• [Work required]
From the data below, return each line in which the string "with" is found.

----

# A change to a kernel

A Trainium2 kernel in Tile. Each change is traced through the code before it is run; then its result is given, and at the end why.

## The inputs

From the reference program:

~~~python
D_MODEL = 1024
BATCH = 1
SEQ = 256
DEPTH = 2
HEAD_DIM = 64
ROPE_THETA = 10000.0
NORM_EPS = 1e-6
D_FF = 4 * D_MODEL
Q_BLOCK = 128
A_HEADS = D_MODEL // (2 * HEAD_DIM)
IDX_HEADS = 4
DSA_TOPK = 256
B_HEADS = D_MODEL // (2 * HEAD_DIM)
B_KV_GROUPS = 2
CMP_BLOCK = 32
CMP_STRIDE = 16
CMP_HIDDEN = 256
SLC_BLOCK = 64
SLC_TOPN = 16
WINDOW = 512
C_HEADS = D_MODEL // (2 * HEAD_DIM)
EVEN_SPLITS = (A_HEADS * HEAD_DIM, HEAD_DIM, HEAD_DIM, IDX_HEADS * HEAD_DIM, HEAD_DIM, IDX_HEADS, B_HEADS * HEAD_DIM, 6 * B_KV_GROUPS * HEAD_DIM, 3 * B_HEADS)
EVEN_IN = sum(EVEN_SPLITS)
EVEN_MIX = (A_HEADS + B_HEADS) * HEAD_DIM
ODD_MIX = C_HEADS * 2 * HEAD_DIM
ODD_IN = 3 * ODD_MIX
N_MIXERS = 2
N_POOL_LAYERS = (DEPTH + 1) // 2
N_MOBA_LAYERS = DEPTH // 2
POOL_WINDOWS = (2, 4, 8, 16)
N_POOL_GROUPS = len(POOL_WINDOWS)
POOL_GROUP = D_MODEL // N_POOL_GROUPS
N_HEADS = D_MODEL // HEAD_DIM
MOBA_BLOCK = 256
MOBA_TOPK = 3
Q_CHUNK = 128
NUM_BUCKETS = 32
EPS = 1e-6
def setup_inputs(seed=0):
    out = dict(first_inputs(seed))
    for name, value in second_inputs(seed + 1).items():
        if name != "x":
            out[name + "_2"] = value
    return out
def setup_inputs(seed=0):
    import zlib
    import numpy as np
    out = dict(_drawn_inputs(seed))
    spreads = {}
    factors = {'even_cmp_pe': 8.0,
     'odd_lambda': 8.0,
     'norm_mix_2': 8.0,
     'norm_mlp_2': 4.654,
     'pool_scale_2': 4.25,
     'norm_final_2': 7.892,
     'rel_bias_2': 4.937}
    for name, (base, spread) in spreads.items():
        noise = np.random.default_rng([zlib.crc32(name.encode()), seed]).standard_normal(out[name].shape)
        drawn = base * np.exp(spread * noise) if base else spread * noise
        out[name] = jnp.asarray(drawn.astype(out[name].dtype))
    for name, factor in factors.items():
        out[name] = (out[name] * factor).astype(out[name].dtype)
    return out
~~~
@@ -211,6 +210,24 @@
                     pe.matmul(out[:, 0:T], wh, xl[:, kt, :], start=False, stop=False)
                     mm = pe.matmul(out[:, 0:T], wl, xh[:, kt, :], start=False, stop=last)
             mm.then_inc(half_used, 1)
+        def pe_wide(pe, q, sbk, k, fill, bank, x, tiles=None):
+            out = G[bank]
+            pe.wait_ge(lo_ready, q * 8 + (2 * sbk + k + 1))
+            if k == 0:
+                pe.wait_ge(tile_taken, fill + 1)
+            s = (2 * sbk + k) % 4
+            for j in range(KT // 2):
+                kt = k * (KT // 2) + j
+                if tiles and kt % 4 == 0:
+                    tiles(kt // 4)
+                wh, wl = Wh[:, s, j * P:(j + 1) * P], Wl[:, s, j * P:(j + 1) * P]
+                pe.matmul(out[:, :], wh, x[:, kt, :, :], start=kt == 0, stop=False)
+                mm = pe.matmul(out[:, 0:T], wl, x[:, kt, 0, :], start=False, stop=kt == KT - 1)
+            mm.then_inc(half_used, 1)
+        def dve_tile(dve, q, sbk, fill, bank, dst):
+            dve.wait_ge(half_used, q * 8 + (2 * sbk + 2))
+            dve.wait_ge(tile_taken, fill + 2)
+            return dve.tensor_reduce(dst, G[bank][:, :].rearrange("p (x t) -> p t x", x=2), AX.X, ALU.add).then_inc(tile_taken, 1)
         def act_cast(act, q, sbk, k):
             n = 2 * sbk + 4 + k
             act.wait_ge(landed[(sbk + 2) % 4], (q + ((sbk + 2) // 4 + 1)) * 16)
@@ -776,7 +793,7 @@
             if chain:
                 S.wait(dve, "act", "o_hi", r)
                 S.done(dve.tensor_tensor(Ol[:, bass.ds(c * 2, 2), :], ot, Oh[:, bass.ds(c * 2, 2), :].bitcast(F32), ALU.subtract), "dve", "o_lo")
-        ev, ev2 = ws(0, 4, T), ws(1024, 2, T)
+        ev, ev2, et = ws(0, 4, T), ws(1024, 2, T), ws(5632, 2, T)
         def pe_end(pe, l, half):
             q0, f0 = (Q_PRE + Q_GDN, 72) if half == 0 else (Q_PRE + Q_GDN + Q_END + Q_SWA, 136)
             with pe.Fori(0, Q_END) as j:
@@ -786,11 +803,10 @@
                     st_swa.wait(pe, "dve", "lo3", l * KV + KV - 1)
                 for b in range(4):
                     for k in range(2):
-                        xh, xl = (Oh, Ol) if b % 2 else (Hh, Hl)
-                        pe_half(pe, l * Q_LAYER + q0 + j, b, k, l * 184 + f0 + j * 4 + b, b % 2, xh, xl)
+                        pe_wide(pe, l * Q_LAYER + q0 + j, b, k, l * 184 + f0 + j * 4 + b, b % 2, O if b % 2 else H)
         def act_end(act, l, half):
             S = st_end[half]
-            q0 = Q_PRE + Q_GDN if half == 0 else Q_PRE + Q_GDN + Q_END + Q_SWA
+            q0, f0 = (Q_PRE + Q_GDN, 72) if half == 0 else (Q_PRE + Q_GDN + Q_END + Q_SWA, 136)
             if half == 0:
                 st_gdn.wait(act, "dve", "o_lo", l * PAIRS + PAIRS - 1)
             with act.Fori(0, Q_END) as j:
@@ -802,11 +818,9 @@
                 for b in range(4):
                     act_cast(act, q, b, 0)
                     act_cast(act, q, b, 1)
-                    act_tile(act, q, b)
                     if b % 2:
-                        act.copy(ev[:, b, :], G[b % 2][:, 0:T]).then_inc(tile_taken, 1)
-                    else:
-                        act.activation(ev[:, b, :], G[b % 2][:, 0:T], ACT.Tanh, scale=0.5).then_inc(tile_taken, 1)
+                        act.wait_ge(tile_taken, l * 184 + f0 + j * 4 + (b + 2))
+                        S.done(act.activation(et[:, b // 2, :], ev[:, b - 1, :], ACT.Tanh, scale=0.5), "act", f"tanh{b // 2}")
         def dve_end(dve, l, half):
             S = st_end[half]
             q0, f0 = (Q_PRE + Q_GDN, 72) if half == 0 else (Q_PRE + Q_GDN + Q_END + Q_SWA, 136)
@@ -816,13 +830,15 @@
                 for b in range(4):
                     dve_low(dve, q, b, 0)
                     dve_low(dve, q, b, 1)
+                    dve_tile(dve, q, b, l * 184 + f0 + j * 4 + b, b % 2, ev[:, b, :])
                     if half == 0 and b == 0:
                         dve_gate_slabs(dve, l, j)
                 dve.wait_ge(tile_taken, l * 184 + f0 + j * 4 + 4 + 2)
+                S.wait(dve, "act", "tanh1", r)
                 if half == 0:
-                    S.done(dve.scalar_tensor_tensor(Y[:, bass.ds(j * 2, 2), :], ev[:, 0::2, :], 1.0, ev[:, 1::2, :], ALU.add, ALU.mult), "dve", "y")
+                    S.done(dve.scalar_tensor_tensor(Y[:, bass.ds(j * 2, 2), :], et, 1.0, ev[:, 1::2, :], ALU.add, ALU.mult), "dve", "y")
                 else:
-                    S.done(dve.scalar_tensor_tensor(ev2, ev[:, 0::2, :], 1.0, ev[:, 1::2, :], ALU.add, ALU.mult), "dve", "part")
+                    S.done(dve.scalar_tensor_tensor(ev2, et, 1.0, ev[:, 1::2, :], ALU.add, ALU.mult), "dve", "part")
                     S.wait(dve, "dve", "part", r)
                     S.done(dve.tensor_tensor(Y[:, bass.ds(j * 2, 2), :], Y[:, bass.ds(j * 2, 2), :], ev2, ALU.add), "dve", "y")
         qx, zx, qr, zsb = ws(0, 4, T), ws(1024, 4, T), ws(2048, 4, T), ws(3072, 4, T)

----

• [Response to this exercise]
             with pe.Fori(0, Q_END) as j:
             with act.Fori(0, Q_END) as j:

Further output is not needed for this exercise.